══ Source material
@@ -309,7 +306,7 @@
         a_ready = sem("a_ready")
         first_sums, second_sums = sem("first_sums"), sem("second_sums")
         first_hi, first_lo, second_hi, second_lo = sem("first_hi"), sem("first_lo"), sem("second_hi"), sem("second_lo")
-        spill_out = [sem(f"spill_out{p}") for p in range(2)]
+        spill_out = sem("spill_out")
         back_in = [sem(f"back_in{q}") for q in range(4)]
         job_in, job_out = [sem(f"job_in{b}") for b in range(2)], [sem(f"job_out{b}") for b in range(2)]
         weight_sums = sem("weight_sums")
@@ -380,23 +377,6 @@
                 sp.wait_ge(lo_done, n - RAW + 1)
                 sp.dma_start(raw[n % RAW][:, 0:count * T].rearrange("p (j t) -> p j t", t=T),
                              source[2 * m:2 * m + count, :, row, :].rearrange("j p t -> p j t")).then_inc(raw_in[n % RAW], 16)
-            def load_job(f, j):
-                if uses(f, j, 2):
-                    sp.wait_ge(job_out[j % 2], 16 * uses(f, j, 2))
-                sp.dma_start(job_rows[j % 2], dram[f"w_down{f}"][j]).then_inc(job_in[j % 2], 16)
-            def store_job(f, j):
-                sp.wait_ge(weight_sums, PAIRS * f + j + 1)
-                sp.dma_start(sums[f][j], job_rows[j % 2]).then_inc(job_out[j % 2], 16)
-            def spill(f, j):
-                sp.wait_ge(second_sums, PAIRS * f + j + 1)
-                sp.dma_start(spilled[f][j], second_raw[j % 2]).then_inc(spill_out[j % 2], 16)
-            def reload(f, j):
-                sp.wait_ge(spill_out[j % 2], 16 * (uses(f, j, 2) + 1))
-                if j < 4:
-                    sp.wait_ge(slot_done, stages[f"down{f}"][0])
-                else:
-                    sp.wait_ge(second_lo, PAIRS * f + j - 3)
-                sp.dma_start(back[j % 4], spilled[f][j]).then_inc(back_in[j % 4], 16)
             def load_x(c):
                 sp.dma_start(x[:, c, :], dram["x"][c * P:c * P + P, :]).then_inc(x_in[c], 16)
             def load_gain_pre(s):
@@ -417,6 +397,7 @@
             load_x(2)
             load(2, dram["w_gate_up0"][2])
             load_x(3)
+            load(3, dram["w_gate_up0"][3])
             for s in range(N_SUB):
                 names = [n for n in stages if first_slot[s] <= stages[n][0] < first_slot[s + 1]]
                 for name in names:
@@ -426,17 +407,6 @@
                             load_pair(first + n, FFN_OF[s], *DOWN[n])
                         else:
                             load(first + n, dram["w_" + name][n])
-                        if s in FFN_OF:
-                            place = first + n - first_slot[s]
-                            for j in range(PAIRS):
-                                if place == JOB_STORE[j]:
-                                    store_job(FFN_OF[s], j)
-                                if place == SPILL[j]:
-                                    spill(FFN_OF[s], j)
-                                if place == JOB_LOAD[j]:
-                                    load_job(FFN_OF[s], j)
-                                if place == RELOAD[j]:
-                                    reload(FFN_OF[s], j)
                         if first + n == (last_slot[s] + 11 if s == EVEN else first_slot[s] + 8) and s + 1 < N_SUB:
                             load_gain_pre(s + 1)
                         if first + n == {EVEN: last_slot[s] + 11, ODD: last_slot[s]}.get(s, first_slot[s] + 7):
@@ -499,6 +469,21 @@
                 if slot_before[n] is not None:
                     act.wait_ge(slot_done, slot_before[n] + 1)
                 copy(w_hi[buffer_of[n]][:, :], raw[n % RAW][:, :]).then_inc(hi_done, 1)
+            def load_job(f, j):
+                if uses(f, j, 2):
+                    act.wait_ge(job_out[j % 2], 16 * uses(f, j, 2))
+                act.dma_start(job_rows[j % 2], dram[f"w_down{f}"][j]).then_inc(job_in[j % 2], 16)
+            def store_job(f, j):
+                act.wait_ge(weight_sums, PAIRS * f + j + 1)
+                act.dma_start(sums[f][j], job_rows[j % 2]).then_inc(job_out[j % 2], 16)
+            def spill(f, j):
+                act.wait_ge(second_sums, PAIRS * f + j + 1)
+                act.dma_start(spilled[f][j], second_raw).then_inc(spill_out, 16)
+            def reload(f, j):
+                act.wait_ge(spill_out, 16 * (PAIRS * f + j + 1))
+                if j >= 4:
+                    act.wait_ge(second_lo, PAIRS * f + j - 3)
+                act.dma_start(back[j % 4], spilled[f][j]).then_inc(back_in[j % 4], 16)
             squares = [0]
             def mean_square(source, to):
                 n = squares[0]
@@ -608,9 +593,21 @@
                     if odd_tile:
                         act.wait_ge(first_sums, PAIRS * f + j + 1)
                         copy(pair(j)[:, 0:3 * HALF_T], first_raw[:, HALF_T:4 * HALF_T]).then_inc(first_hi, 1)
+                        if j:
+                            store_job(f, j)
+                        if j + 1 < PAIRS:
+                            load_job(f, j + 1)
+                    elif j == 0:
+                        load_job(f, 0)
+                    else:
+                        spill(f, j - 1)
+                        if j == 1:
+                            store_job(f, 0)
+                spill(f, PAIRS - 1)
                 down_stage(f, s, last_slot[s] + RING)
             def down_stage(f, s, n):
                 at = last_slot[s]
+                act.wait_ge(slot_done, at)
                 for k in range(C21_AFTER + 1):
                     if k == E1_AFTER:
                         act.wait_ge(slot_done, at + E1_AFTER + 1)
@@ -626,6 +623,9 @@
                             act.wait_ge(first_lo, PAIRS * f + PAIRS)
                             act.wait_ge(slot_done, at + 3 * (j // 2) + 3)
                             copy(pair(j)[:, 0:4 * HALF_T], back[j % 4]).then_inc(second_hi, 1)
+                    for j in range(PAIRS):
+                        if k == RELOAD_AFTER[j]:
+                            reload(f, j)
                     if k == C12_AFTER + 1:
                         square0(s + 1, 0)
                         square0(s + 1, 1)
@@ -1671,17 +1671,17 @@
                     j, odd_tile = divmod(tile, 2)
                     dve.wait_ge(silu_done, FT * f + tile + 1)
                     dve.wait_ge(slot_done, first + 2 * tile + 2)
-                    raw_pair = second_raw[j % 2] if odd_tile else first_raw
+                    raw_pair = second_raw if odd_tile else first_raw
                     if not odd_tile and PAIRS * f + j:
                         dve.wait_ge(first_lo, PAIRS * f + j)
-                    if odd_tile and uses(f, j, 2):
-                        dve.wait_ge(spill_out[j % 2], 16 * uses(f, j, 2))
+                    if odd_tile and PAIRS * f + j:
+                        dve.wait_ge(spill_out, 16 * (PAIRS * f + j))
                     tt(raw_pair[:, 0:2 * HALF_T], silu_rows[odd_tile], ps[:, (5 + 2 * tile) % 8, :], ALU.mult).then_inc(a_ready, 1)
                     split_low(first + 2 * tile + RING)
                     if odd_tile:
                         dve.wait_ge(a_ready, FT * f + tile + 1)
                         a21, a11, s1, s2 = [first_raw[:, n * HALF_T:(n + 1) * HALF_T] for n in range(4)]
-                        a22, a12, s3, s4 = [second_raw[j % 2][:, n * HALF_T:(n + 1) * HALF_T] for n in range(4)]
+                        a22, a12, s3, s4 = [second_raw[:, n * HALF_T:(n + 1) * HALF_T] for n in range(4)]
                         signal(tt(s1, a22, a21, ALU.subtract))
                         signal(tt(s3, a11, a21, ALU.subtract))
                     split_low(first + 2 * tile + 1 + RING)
════
• What is being asked
Copy from the entries above each line in which the string "spilled" can be found.

• Task solution
-                sp.dma_start(spilled[f][j], second_raw[j % 2]).then_inc(spill_out[j % 2], 16)
-                sp.dma_start(back[j % 4], spilled[f][j]).then_inc(back_in[j % 4], 16)
+                act.dma_start(spilled[f][j], second_raw).then_inc(spill_out, 16)
+                act.dma_start(back[j % 4], spilled[f][j]).then_inc(back_in[j % 4], 16)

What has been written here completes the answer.